From the records that follow, copy every line in which "gather" appears.

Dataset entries
════════════════════

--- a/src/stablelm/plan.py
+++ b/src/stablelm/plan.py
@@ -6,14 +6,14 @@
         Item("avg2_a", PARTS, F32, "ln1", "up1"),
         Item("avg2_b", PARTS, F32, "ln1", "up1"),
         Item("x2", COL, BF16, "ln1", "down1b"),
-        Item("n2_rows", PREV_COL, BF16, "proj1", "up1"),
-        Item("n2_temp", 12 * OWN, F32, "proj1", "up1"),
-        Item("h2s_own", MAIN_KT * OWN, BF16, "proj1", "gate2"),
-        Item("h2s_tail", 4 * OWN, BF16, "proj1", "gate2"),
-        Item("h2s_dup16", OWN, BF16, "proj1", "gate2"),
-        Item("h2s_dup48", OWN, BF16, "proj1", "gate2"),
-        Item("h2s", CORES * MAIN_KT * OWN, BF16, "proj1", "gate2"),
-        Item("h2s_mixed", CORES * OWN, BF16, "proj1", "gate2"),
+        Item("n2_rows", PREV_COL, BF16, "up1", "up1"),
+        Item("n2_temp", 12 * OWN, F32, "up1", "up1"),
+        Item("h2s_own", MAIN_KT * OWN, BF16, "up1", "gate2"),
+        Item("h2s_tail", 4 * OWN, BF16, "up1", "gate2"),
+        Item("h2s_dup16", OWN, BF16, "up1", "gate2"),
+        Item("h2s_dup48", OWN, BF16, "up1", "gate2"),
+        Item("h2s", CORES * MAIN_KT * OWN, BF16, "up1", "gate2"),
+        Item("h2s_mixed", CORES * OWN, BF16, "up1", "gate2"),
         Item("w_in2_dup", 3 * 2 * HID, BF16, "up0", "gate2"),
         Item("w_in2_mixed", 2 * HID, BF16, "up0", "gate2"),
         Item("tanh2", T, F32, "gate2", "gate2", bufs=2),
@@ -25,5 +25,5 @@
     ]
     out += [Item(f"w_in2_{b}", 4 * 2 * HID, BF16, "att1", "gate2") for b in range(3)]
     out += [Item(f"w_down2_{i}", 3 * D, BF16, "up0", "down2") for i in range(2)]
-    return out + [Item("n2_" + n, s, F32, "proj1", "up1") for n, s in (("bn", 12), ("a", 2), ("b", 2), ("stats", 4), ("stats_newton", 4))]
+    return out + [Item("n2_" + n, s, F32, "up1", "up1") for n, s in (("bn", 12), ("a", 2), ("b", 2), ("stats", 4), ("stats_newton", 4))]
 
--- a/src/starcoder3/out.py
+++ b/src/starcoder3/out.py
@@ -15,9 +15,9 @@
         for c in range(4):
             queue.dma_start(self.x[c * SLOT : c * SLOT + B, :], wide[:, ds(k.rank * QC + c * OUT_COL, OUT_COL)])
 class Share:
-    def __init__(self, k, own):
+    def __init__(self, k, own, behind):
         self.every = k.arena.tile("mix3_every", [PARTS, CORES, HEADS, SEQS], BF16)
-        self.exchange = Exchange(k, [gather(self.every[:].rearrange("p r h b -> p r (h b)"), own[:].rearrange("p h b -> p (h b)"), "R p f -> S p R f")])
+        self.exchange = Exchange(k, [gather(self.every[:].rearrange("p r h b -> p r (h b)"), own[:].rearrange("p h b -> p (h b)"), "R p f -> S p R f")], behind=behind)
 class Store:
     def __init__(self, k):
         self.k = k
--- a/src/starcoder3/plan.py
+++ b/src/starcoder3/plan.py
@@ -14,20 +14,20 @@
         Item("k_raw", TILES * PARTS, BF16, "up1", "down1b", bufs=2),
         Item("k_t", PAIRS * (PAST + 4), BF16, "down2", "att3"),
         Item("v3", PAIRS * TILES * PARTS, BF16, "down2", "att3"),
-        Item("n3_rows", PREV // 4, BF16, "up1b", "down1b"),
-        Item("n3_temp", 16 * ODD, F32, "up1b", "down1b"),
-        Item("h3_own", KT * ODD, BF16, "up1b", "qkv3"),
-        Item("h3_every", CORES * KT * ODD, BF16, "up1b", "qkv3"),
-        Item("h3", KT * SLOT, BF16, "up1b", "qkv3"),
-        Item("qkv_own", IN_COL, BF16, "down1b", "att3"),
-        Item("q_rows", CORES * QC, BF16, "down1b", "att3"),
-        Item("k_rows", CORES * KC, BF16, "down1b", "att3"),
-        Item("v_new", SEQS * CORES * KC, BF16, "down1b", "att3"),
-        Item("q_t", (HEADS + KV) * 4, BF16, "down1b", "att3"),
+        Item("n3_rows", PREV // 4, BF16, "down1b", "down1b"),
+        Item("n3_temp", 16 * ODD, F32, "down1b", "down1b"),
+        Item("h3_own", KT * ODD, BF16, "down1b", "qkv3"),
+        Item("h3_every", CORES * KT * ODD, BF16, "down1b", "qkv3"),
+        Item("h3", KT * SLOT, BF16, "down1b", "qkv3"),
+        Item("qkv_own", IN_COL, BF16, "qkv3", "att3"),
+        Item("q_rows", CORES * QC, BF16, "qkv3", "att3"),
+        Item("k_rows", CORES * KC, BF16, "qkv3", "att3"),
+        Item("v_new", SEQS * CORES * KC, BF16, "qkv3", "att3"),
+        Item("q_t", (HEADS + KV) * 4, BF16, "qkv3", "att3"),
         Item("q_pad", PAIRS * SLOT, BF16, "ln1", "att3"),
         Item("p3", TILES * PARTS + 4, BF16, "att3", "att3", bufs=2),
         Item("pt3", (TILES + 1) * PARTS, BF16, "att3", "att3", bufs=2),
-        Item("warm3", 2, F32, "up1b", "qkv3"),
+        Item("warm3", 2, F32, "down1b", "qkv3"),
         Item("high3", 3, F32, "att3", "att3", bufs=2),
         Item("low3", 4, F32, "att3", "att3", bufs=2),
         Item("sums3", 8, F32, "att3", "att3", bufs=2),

════════════════════

Answer to the exercise:
-        self.exchange = Exchange(k, [gather(self.every[:].rearrange("p r h b -> p r (h b)"), own[:].rearrange("p h b -> p (h b)"), "R p f -> S p R f")])
+        self.exchange = Exchange(k, [gather(self.every[:].rearrange("p r h b -> p r (h b)"), own[:].rearrange("p h b -> p (h b)"), "R p f -> S p R f")], behind=behind)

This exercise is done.